Task to carry out » Return each line of the records below that contains the word "cbuf".

Input »
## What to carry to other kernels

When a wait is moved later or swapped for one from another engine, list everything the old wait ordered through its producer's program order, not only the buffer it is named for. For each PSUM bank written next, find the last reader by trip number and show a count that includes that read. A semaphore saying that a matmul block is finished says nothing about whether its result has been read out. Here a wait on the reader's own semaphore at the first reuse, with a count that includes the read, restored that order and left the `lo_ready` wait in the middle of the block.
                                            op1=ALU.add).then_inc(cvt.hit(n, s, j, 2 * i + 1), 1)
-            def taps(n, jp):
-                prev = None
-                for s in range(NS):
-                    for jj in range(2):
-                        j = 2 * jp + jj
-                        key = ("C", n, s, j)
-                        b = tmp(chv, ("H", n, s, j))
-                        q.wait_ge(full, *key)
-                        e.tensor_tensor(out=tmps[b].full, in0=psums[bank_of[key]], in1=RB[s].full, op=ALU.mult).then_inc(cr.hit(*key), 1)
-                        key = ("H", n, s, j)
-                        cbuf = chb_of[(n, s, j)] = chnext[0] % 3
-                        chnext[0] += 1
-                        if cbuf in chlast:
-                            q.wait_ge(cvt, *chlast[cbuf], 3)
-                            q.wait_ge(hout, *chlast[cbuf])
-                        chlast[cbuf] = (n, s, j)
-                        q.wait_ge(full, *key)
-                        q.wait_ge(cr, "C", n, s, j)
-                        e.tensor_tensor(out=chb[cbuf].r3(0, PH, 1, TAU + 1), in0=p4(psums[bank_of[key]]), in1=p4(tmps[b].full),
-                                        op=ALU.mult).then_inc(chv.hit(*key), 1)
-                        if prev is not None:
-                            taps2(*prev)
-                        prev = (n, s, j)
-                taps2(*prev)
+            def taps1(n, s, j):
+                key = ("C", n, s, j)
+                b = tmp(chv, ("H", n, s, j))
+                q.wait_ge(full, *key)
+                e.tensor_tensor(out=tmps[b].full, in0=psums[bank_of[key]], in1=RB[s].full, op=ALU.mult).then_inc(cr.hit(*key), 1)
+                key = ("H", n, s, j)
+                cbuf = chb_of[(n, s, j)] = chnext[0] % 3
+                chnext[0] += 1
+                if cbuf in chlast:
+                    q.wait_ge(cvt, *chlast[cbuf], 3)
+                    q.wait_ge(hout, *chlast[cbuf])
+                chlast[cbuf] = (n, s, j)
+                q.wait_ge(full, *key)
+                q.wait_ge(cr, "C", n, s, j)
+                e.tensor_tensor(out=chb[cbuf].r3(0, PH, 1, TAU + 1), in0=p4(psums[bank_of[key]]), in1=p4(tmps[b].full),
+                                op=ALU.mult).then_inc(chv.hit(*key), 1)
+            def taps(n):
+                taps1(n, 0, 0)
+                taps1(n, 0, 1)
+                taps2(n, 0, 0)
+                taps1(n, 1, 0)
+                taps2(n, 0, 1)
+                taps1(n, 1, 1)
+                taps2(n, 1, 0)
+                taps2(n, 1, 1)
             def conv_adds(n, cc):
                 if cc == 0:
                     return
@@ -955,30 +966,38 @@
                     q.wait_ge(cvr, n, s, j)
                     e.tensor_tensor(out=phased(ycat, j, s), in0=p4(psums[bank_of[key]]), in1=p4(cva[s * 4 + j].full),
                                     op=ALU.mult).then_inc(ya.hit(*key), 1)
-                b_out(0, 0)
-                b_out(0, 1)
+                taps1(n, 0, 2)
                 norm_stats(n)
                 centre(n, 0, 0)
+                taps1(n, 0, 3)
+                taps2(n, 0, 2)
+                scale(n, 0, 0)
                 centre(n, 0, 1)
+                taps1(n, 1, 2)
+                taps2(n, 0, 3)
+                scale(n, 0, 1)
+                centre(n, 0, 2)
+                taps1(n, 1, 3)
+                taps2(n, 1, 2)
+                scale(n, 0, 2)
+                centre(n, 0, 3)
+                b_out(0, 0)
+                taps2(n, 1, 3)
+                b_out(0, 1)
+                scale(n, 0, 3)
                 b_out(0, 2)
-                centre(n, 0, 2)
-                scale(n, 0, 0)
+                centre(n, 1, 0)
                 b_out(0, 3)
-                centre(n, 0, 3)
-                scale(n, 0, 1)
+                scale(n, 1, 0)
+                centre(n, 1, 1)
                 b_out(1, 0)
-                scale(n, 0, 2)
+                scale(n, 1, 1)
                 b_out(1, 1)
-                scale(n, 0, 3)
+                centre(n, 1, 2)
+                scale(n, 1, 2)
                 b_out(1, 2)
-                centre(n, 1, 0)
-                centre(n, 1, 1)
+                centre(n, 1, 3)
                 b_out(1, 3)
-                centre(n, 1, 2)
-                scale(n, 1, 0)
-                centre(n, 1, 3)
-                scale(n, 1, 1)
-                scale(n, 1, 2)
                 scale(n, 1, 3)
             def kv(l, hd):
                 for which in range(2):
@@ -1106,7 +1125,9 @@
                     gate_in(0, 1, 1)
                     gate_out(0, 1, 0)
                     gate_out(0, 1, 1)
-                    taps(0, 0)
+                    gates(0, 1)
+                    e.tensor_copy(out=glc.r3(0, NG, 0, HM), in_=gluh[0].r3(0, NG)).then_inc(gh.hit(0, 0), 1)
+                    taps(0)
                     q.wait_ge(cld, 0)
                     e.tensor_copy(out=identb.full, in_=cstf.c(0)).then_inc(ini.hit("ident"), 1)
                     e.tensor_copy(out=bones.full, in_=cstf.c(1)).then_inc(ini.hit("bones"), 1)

Task response »
-                        cbuf = chb_of[(n, s, j)] = chnext[0] % 3
-                        if cbuf in chlast:
-                            q.wait_ge(cvt, *chlast[cbuf], 3)
-                            q.wait_ge(hout, *chlast[cbuf])
-                        chlast[cbuf] = (n, s, j)
-                        e.tensor_tensor(out=chb[cbuf].r3(0, PH, 1, TAU + 1), in0=p4(psums[bank_of[key]]), in1=p4(tmps[b].full),
+                cbuf = chb_of[(n, s, j)] = chnext[0] % 3
+                if cbuf in chlast:
+                    q.wait_ge(cvt, *chlast[cbuf], 3)
+                    q.wait_ge(hout, *chlast[cbuf])
+                chlast[cbuf] = (n, s, j)
+                e.tensor_tensor(out=chb[cbuf].r3(0, PH, 1, TAU + 1), in0=p4(psums[bank_of[key]]), in1=p4(tmps[b].full),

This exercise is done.